Exercise data Start Marker

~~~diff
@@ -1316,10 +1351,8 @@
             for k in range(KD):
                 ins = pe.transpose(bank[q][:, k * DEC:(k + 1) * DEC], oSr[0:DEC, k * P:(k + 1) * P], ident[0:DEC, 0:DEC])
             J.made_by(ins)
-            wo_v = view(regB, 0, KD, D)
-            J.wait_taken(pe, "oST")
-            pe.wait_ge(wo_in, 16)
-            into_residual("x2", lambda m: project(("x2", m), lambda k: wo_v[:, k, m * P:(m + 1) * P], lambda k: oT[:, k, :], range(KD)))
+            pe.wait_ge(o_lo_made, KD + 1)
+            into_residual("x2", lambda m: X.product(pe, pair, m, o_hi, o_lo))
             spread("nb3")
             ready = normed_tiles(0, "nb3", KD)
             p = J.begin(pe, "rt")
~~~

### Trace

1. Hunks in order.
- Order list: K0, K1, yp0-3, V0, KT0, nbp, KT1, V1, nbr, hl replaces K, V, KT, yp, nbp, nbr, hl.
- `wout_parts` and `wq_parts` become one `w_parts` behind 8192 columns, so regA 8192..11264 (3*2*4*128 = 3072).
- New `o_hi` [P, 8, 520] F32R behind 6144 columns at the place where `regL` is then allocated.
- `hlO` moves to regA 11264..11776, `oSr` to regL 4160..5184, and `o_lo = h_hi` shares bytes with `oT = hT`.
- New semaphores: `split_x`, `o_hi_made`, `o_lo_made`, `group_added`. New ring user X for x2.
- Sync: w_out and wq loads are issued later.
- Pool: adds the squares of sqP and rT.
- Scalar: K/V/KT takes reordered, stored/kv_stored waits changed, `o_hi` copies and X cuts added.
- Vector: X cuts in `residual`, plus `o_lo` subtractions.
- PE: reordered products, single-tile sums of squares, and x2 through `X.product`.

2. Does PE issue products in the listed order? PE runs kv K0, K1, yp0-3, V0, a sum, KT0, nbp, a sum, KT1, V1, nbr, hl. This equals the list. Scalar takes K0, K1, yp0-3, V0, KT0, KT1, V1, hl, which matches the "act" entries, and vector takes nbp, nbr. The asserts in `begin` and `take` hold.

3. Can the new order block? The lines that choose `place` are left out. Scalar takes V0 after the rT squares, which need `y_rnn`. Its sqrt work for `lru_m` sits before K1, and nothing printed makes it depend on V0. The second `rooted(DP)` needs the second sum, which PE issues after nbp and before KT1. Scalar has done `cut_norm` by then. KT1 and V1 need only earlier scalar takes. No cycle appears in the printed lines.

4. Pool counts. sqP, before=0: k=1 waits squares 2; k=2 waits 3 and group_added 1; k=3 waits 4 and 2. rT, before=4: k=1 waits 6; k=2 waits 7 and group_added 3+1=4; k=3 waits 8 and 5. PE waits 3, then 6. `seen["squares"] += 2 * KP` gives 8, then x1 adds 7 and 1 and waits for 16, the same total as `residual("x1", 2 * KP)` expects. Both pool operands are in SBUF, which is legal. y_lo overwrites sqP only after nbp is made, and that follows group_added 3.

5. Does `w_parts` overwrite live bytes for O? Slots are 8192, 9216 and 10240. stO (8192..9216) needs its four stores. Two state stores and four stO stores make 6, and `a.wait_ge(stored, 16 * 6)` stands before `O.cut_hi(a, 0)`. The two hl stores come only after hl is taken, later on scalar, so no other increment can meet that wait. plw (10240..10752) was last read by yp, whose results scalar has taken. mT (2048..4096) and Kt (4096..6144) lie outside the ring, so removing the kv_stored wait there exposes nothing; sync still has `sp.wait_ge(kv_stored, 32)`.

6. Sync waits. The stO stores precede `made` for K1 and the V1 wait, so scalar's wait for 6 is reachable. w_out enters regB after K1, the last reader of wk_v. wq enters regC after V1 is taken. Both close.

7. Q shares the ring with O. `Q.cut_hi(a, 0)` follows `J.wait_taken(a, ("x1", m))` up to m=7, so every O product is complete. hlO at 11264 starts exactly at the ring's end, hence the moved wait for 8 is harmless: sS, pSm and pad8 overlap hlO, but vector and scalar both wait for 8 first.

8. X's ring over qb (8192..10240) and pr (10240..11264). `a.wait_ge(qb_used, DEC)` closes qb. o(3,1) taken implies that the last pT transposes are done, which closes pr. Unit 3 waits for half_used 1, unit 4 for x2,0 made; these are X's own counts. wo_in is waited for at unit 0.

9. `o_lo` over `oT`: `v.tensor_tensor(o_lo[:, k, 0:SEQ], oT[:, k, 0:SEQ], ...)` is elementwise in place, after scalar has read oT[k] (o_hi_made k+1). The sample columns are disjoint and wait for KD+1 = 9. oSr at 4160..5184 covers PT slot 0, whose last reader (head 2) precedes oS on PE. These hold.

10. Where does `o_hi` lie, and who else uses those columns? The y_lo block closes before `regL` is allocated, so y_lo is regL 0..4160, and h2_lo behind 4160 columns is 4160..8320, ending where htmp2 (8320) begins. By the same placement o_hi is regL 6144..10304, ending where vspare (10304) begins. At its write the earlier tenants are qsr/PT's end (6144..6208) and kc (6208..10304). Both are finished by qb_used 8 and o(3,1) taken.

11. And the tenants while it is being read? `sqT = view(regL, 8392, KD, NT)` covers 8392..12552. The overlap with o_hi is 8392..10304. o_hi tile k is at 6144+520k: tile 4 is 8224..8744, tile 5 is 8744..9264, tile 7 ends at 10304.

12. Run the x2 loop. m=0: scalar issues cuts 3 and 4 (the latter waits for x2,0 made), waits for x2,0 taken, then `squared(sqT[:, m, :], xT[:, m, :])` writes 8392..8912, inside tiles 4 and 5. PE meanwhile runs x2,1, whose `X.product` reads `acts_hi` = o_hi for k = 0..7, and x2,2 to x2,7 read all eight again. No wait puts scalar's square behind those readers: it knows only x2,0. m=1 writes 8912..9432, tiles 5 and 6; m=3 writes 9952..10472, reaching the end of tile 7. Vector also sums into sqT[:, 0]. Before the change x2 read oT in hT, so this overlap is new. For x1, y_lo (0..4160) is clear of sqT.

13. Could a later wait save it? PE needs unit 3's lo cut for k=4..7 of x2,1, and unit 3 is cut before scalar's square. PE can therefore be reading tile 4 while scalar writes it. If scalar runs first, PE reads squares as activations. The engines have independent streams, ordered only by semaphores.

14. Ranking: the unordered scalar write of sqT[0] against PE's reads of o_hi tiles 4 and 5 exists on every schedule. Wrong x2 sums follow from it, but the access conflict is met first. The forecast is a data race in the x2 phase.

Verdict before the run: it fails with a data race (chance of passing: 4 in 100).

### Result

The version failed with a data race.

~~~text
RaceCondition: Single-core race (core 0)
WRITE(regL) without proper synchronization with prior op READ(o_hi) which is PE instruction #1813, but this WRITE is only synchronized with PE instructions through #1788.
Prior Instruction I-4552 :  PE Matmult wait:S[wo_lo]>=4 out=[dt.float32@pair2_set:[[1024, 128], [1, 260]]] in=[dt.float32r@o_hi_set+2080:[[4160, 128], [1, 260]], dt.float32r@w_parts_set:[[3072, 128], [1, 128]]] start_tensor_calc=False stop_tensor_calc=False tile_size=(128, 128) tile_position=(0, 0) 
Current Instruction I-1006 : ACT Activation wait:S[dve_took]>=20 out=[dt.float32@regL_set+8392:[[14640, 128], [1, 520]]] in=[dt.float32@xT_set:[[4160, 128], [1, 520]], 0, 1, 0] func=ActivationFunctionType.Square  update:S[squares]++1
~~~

Exercise data End Marker
Exercise data Start Marker

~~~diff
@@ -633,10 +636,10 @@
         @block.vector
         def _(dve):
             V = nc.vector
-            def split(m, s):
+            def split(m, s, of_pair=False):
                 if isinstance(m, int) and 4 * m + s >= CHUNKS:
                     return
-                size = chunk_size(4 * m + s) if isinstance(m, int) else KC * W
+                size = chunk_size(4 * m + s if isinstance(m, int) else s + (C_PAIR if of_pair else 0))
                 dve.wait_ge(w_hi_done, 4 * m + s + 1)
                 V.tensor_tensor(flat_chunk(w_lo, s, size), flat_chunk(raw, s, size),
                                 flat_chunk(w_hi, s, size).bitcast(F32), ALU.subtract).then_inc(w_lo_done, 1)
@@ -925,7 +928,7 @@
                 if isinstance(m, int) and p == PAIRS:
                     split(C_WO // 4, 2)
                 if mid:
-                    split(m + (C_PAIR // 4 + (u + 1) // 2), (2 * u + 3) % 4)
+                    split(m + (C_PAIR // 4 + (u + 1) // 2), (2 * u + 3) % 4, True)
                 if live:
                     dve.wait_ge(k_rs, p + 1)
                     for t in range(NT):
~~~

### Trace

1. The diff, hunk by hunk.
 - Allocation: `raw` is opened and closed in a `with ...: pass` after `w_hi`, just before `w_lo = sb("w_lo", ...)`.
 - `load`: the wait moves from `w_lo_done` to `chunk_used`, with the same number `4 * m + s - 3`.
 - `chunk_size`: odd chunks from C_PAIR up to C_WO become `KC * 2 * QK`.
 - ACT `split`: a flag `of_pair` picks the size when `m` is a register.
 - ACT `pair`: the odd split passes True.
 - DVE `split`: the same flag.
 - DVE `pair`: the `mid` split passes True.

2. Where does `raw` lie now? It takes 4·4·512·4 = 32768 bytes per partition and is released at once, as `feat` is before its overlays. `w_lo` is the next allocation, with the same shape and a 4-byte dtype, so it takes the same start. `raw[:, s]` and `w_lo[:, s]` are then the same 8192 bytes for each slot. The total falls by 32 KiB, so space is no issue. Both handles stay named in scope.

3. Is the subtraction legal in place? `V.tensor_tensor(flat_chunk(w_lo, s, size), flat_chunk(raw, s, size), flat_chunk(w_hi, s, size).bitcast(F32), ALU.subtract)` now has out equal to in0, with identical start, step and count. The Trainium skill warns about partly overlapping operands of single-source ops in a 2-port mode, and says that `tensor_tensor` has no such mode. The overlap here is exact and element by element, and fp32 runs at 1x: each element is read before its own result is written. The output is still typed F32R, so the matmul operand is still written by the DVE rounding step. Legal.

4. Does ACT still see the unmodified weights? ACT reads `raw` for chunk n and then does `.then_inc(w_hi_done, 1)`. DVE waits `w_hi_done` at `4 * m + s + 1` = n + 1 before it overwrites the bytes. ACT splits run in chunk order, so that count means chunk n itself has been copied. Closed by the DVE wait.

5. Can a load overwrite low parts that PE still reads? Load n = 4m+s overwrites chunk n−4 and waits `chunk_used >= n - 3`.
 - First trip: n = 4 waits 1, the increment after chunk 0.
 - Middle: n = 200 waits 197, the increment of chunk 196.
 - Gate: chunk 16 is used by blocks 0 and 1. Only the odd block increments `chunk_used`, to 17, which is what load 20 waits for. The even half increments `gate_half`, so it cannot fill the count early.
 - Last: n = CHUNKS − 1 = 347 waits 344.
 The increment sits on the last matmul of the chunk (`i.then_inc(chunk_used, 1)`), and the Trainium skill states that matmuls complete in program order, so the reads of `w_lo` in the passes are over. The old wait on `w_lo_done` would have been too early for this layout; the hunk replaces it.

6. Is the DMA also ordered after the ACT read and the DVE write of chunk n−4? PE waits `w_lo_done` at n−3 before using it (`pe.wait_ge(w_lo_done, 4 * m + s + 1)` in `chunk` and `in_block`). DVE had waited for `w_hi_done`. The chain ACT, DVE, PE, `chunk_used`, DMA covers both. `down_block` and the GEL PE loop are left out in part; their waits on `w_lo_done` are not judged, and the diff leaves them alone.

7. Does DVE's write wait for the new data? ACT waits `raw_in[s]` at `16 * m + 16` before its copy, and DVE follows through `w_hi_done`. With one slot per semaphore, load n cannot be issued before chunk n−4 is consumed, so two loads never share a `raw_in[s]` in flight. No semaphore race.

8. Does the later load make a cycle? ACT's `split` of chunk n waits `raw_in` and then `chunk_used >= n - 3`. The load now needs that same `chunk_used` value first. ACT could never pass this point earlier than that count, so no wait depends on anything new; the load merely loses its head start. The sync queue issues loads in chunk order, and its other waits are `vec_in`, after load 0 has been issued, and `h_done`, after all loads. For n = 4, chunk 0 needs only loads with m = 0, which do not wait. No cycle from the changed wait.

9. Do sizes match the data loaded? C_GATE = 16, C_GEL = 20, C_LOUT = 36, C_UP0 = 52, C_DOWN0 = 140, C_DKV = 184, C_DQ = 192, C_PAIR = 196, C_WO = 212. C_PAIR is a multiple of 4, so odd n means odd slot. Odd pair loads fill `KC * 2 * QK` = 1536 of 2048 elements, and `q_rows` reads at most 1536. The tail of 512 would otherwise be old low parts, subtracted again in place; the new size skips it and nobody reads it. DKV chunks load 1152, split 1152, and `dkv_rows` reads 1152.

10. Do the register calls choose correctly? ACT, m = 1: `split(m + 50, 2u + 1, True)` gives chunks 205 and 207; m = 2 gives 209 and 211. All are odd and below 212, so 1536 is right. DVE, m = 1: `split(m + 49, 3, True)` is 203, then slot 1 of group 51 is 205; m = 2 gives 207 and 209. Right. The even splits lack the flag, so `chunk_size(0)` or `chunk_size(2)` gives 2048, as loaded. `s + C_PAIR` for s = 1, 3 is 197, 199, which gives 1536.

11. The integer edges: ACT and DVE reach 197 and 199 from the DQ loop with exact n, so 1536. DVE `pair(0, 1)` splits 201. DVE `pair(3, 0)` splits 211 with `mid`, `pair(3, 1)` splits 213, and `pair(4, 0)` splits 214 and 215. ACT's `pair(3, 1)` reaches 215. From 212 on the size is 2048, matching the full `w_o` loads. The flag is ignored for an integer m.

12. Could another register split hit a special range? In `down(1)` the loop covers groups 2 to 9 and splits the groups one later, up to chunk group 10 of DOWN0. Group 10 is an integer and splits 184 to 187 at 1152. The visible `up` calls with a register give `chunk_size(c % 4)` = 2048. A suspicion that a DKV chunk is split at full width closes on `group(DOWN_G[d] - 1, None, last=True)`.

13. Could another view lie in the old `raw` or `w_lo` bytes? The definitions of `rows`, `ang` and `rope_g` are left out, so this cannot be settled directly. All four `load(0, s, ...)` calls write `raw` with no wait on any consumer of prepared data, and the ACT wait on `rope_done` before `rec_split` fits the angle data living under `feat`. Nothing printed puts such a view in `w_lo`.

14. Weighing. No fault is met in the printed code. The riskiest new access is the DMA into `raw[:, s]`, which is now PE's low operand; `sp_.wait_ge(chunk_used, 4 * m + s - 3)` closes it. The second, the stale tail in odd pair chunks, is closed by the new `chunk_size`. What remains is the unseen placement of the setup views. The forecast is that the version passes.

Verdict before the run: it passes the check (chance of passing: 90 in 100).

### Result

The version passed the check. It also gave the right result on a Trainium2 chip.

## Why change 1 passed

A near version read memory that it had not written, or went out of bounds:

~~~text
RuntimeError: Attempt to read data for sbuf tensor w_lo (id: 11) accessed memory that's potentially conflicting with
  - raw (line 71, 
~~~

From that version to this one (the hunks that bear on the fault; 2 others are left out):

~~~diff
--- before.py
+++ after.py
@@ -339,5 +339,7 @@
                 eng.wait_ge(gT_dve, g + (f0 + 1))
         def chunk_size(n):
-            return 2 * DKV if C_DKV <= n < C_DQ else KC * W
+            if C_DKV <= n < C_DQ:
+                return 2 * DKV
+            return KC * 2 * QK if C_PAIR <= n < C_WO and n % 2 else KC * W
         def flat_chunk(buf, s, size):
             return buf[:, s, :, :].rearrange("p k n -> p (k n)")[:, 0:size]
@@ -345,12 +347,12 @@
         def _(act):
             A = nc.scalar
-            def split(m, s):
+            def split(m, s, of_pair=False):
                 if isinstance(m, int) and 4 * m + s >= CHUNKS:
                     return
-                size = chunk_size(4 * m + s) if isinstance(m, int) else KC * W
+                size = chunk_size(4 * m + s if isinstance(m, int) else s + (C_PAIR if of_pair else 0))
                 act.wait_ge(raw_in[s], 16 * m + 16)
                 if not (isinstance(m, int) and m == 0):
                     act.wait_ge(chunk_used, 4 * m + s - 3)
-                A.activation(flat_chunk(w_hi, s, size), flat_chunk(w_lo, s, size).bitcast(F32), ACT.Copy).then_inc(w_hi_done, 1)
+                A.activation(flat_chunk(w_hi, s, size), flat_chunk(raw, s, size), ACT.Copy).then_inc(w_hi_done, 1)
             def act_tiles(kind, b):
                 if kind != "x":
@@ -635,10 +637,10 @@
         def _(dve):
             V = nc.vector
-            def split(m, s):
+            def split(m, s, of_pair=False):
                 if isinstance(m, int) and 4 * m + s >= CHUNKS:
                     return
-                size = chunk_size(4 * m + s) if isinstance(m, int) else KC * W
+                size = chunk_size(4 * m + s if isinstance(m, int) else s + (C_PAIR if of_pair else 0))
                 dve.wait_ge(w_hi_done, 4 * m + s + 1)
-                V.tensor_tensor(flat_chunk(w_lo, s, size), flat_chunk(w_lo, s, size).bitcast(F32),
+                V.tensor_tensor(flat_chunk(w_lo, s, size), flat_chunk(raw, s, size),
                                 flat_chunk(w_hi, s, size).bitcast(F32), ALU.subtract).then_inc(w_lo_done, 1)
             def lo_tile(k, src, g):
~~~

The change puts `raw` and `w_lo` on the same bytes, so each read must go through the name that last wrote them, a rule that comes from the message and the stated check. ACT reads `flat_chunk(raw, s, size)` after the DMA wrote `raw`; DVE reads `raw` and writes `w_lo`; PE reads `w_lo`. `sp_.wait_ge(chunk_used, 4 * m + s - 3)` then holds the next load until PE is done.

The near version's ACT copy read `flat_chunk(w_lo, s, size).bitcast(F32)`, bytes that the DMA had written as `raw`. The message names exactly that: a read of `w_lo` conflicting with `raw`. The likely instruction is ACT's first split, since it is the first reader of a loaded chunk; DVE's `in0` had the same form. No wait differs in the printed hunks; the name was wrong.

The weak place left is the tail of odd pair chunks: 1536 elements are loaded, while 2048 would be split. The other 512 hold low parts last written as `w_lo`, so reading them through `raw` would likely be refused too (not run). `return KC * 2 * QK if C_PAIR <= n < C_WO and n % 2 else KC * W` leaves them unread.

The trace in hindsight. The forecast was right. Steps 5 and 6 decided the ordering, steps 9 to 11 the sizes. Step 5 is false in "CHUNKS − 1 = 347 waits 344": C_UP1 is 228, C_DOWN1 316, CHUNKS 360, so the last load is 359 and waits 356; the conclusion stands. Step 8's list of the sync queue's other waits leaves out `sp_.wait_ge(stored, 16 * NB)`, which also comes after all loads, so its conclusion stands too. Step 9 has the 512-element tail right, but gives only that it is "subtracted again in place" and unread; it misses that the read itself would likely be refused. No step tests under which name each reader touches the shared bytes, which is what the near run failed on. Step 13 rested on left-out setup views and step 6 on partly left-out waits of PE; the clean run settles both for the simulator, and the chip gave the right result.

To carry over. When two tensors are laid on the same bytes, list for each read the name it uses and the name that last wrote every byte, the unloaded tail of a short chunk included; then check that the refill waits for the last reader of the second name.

Exercise data End Marker

A single number is the expected answer: how many lines of the records above contain the word "become".

2